»»

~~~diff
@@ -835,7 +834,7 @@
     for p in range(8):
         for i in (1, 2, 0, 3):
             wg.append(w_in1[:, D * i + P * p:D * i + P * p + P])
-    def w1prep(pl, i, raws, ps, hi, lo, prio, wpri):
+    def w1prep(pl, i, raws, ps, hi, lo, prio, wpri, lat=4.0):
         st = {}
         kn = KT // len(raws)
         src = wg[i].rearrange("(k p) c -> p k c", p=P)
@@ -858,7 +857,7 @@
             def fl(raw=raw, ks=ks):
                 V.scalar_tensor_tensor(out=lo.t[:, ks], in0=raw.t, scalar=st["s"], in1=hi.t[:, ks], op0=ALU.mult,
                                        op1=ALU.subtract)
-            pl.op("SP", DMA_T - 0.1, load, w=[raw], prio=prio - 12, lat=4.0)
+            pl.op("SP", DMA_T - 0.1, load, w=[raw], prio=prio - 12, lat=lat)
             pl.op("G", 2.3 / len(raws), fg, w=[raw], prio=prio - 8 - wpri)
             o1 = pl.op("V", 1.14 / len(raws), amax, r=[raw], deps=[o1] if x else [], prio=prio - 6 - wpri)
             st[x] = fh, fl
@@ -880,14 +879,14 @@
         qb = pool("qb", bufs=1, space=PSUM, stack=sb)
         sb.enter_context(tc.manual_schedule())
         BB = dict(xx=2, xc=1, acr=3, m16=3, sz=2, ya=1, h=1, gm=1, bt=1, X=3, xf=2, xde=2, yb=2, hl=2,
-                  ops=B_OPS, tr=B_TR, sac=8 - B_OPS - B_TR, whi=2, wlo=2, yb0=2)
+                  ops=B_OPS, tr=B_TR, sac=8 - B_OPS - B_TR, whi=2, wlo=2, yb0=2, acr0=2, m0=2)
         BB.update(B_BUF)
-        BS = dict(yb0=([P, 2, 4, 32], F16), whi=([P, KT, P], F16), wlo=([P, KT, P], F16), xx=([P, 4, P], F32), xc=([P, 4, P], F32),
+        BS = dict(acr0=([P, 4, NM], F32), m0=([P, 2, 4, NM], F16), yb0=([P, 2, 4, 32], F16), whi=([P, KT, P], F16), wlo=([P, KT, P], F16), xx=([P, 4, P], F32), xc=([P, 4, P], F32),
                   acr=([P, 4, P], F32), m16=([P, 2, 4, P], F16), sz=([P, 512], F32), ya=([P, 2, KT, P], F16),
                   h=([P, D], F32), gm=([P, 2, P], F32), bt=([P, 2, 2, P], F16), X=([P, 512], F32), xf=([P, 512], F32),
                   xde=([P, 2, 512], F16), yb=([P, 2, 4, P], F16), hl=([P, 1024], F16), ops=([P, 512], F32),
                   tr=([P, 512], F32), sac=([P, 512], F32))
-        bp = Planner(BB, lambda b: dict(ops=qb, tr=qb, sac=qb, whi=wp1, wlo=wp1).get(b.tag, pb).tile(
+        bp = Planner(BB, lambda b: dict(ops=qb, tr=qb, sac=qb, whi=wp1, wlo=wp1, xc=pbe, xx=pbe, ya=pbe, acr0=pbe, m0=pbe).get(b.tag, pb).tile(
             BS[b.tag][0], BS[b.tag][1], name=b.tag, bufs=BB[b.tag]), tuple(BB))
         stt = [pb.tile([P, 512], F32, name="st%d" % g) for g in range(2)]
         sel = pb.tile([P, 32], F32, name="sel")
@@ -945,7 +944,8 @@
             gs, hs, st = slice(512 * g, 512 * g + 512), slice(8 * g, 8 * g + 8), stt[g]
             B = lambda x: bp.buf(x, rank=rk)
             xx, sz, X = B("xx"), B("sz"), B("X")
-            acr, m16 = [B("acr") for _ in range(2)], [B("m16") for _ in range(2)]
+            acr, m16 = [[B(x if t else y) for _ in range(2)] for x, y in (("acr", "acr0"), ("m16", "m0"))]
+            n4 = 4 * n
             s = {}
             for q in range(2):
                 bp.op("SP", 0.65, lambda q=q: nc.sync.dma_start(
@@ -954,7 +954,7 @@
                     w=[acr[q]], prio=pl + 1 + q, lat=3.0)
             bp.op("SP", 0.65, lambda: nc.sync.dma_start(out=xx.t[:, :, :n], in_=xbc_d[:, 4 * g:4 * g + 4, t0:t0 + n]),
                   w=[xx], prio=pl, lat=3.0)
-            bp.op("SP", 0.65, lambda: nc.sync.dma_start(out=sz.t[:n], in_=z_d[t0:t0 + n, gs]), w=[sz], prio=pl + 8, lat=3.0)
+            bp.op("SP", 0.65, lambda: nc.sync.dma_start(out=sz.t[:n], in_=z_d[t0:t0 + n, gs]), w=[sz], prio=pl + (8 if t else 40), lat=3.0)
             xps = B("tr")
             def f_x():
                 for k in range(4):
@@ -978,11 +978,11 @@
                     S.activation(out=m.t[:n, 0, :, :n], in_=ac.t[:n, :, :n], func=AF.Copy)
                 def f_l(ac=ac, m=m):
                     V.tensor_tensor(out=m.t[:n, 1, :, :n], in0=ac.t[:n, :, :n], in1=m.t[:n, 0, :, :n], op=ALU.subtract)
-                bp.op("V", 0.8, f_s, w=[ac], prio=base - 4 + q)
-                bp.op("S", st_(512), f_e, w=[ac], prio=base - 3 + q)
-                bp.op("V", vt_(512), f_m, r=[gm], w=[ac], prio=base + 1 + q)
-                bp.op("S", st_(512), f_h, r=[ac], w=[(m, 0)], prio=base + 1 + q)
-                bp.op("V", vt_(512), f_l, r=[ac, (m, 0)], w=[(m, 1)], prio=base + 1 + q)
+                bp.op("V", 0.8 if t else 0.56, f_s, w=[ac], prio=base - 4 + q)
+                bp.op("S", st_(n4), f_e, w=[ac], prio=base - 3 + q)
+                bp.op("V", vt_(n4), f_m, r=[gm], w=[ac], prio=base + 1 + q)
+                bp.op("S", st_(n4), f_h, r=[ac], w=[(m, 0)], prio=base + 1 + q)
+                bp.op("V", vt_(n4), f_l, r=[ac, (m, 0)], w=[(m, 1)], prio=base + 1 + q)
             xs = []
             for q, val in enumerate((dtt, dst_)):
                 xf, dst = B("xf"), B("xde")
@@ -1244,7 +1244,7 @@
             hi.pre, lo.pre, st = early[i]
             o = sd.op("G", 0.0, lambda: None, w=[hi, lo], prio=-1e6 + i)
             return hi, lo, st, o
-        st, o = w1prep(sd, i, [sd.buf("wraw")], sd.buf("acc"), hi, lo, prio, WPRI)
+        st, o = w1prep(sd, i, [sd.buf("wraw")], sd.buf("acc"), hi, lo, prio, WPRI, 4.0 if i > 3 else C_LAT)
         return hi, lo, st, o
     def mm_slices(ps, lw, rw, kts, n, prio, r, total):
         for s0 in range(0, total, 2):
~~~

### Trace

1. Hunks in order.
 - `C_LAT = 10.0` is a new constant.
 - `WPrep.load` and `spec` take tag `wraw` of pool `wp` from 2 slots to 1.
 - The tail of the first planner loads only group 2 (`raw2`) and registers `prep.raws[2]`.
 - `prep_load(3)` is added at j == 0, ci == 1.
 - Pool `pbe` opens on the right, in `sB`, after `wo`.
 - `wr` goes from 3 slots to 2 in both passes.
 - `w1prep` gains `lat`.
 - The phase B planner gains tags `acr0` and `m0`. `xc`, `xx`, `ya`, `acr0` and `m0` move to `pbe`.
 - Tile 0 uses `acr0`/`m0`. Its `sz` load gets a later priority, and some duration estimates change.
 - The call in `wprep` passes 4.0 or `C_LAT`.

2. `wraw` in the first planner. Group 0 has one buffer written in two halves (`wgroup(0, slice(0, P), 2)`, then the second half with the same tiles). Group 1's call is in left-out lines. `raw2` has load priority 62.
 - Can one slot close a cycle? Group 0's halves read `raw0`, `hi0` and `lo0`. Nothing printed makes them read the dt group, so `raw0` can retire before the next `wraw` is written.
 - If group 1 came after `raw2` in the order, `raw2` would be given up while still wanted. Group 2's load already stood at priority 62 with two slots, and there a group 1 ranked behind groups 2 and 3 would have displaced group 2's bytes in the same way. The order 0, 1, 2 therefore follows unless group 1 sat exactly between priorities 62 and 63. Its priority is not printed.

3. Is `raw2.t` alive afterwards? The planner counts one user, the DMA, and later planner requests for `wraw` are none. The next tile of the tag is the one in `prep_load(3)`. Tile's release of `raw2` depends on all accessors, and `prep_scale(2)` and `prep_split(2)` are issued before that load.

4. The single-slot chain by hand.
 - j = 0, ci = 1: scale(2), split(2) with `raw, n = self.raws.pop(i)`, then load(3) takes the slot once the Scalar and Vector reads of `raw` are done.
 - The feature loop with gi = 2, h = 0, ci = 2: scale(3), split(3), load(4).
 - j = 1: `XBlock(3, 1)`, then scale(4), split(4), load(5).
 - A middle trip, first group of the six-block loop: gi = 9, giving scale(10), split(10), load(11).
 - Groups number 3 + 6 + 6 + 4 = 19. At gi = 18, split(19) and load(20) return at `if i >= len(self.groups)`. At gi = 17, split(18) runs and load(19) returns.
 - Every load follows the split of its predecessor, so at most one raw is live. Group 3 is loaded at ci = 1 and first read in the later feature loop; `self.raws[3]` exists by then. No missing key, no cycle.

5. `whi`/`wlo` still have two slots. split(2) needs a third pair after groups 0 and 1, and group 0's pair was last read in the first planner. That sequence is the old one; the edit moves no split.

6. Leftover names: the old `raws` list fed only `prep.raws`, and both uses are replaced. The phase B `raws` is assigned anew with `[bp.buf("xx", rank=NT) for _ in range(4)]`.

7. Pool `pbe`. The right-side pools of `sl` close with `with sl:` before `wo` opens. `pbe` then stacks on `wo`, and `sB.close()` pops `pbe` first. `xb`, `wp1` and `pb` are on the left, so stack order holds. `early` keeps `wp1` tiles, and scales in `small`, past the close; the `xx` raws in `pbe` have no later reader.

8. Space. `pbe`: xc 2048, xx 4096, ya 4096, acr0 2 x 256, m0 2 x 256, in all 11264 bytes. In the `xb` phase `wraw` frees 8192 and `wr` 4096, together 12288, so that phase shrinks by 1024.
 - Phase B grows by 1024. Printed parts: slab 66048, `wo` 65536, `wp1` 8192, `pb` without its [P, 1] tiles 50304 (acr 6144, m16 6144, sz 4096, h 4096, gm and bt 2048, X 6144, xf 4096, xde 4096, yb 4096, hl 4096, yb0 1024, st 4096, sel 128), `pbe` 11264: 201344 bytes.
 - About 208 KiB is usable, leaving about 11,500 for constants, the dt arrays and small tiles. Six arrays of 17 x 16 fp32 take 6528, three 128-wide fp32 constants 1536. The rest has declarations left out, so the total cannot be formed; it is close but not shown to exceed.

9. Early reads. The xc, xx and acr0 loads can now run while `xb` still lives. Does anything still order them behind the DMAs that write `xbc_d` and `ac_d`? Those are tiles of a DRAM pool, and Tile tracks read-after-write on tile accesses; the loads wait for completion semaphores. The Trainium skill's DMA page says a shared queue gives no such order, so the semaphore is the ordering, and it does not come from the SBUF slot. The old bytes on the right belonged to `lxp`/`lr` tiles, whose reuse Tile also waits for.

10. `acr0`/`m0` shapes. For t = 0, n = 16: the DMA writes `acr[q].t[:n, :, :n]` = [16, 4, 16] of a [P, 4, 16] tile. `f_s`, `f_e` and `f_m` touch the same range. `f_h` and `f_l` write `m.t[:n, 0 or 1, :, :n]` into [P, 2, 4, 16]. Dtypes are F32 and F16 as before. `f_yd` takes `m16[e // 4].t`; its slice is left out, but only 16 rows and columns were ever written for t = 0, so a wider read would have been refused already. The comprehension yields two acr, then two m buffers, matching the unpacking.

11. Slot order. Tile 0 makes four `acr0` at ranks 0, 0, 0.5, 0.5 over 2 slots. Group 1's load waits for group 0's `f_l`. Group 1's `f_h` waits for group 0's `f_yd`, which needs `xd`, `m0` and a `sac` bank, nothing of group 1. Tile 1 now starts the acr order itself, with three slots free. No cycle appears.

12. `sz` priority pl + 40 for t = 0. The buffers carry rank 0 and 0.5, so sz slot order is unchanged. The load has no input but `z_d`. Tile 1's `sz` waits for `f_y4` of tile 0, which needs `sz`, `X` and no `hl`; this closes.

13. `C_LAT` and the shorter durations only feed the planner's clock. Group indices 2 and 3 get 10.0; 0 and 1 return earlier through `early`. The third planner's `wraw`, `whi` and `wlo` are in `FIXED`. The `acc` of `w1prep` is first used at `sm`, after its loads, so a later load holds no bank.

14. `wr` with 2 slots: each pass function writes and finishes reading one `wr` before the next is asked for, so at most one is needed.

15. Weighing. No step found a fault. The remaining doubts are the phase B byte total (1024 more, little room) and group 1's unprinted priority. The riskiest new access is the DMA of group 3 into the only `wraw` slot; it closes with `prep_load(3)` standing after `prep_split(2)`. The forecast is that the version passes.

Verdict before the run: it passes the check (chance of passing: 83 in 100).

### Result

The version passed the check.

««
»»

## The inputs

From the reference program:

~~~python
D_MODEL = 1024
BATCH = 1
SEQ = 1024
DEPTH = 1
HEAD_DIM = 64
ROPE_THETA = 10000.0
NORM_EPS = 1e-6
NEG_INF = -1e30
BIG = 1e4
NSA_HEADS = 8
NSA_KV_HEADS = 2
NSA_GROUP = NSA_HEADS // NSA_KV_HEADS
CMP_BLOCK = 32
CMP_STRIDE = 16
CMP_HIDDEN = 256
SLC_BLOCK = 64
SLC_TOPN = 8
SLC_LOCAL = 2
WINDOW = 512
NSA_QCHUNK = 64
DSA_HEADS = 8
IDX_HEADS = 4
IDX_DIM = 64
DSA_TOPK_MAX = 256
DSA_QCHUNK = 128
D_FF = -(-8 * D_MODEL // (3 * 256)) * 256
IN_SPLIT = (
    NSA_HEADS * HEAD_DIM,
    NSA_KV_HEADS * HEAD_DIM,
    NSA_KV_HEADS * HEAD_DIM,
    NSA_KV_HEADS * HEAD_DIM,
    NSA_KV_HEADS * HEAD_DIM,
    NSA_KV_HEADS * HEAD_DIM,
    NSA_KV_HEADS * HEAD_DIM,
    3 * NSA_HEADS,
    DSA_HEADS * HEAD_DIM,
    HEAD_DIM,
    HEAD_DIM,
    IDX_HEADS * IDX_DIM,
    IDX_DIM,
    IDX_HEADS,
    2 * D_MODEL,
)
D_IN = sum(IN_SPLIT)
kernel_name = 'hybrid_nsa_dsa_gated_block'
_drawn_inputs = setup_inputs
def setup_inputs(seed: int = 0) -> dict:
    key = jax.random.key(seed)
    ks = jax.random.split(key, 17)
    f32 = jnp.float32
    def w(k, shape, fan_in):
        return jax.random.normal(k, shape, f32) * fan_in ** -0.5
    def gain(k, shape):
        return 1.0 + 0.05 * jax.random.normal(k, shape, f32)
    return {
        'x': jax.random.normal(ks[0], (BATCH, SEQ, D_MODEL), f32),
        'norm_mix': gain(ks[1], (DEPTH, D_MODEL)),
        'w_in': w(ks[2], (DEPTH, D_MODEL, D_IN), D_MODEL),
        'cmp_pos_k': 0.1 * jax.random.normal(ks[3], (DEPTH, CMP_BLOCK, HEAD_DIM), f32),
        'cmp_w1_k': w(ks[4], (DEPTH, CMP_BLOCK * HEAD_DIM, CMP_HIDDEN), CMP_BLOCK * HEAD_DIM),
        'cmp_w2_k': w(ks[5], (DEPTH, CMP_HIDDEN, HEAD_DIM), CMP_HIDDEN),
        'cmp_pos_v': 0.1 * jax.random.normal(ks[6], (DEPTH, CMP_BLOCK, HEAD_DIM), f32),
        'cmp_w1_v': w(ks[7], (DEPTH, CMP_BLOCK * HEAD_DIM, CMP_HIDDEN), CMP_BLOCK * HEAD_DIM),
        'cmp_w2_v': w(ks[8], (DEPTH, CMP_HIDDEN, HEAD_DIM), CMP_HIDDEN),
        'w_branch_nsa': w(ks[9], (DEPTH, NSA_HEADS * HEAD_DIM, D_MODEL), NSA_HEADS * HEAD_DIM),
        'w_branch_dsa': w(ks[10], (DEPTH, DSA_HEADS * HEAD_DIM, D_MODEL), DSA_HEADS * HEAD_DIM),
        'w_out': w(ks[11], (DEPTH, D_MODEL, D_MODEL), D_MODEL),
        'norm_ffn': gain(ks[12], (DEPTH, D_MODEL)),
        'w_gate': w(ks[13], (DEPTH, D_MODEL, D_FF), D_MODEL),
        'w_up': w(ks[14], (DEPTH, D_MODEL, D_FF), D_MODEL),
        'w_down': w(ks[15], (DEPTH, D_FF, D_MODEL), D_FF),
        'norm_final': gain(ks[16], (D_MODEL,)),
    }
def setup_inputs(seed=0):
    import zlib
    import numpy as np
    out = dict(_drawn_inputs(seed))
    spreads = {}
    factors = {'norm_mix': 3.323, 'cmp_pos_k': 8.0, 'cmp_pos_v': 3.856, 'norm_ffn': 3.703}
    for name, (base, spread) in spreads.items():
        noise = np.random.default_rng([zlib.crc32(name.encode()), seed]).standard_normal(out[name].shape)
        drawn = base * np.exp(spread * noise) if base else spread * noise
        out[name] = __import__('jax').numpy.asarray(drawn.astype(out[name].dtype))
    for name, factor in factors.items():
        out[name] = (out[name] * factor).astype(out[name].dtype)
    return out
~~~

««

**EXERCISE DETAILS**
Only the lines from the one containing "6. Leftover names: the" through the one containing "no later reader." are to be retyped, both boundary lines included, with no other material.

**TASK ANSWER**
6. Leftover names: the old `raws` list fed only `prep.raws`, and both uses are replaced. The phase B `raws` is assigned anew with `[bp.buf("xx", rank=NT) for _ in range(4)]`.

7. Pool `pbe`. The right-side pools of `sl` close with `with sl:` before `wo` opens. `pbe` then stacks on `wo`, and `sB.close()` pops `pbe` first. `xb`, `wp1` and `pb` are on the left, so stack order holds. `early` keeps `wp1` tiles, and scales in `small`, past the close; the `xx` raws in `pbe` have no later reader.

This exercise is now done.